=== Section Start ===

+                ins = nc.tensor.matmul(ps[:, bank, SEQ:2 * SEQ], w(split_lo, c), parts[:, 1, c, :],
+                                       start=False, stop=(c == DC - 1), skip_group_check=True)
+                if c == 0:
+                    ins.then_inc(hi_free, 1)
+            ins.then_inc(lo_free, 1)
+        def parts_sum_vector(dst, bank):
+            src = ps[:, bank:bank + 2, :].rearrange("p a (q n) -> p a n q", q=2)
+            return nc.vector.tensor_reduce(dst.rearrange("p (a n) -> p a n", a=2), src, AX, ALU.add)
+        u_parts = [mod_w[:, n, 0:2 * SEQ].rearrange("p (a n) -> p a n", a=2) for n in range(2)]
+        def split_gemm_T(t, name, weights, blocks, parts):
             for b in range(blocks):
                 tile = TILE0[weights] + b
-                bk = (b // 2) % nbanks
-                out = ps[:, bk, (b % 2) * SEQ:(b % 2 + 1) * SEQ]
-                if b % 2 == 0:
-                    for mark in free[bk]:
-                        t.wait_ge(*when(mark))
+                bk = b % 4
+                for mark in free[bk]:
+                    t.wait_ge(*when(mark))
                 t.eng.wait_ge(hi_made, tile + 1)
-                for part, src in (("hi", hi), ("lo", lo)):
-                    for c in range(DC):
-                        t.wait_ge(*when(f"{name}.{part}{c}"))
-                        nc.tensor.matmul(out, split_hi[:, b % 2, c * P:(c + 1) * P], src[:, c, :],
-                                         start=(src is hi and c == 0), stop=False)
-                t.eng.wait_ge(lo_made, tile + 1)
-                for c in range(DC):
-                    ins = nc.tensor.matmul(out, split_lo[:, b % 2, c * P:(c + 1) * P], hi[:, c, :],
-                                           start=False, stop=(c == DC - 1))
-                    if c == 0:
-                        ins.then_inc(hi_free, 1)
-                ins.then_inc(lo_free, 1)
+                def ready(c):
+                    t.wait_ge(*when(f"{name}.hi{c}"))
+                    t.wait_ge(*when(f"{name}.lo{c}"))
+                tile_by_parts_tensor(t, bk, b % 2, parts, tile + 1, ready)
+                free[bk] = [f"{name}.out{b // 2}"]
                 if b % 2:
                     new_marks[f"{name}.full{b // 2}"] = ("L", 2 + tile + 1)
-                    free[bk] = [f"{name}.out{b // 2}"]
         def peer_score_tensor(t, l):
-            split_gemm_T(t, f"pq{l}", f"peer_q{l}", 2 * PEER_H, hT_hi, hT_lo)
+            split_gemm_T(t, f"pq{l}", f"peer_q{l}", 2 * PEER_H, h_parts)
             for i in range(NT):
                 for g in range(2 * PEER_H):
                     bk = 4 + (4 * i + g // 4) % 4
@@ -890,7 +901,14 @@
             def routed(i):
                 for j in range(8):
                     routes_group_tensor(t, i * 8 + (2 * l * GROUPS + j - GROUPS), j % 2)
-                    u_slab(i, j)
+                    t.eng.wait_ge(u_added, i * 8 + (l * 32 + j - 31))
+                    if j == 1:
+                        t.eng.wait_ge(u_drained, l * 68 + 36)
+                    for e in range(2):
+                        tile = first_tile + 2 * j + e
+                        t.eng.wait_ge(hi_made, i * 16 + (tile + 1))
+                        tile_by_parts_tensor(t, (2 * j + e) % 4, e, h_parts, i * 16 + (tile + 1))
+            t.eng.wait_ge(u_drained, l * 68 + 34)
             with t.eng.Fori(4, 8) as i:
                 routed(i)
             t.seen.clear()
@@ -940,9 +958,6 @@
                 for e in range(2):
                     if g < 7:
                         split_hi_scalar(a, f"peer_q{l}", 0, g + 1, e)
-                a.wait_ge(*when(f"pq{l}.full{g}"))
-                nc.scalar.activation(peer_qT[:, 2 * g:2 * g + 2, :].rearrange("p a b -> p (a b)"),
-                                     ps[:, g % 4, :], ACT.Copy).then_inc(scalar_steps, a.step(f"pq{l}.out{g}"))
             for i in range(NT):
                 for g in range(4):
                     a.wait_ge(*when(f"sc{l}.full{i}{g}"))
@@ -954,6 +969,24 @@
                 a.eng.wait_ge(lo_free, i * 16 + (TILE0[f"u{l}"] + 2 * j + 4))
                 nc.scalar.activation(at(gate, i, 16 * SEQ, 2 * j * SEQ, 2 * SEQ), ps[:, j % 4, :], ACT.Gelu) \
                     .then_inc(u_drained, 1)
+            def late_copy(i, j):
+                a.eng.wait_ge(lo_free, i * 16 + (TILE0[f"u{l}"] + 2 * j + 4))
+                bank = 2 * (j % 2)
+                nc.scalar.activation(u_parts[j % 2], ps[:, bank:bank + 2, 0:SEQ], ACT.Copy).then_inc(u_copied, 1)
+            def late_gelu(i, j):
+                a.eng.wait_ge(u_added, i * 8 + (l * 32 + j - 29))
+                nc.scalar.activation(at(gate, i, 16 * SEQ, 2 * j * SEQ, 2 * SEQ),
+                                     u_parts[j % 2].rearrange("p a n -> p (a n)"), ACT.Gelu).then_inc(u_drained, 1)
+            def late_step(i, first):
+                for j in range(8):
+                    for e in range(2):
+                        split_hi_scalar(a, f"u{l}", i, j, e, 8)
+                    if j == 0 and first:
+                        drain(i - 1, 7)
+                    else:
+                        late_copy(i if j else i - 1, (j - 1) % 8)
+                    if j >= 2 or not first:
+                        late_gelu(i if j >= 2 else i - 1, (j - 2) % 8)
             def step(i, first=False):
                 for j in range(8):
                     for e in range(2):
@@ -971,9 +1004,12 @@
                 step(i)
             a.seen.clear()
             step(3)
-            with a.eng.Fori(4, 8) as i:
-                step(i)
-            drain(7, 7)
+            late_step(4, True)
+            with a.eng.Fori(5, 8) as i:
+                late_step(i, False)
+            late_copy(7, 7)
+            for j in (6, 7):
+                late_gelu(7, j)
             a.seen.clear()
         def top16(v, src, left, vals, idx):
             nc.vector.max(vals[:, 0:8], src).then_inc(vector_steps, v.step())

=== Section End ===

#### [REQUIREMENT]
Wherever "vals" appears in the listing, report the line it is on.

#### [WRITTEN ANSWER]
         def top16(v, src, left, vals, idx):
             nc.vector.max(vals[:, 0:8], src).then_inc(vector_steps, v.step())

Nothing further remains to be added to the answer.